▶ _Task requirements_
Please state how many lines in the records contain the string "right", with no words besides the number.

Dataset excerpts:

....

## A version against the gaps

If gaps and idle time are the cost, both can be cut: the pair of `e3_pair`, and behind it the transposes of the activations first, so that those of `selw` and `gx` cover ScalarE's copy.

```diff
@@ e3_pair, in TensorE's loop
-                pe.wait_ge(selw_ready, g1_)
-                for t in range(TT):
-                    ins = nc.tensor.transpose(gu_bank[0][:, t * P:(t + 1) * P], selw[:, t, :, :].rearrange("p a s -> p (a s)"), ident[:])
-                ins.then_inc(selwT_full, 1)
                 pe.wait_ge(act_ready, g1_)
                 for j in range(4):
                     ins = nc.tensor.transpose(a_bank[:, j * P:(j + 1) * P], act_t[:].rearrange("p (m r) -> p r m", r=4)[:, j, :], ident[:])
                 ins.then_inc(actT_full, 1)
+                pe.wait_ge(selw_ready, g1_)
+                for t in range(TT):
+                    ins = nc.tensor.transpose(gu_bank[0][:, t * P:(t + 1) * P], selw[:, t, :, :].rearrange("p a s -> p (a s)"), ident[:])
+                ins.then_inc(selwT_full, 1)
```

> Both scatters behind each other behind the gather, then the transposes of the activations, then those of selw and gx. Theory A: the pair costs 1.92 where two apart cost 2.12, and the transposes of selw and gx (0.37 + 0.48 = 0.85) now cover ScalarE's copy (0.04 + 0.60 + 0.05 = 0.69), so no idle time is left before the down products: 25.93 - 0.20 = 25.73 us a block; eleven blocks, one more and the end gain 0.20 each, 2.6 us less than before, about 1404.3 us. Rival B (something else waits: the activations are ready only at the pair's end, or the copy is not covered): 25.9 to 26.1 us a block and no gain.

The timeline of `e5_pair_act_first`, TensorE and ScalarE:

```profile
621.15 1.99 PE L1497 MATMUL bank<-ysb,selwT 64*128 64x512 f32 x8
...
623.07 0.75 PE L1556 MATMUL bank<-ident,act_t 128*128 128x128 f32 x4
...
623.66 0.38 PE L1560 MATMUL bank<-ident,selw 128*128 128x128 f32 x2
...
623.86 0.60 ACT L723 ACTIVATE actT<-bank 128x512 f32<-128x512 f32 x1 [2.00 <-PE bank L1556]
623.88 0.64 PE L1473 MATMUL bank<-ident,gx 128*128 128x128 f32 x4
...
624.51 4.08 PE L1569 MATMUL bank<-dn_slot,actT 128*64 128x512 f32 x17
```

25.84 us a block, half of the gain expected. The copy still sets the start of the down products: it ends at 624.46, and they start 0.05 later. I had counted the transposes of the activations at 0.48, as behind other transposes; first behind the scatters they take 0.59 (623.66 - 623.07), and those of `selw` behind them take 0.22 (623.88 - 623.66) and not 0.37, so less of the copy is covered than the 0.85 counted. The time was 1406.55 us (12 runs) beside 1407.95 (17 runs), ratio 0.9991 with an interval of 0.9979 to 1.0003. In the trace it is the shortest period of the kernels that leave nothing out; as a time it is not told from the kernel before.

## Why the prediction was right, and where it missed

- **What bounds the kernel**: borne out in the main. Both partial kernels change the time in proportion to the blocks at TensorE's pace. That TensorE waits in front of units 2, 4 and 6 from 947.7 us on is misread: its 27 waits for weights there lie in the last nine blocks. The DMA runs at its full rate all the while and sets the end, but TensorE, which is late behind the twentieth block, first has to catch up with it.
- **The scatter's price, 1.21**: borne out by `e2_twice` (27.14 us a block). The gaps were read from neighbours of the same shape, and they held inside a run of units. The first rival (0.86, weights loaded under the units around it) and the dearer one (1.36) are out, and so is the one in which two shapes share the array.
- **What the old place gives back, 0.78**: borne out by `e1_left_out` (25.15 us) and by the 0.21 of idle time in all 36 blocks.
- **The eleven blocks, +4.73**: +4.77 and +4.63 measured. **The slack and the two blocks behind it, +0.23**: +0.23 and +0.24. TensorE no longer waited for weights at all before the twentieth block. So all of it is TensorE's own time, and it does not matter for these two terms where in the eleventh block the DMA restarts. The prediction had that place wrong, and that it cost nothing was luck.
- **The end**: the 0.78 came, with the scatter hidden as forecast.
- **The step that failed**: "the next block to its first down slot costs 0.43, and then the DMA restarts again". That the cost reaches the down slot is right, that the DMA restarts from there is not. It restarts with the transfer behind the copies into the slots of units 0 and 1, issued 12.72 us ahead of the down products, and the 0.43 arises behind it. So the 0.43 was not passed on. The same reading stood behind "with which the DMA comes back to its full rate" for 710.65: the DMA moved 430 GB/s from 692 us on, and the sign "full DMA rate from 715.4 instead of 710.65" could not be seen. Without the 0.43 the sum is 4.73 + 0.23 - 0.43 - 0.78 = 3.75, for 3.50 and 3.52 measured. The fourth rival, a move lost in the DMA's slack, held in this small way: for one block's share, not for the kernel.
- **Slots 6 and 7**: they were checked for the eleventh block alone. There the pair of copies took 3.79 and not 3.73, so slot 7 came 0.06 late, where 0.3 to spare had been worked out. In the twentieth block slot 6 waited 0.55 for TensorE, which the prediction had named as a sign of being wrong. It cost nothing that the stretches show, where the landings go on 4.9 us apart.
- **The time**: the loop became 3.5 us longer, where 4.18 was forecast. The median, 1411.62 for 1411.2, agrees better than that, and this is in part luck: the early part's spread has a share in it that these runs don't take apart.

....

▶ _Reply_
2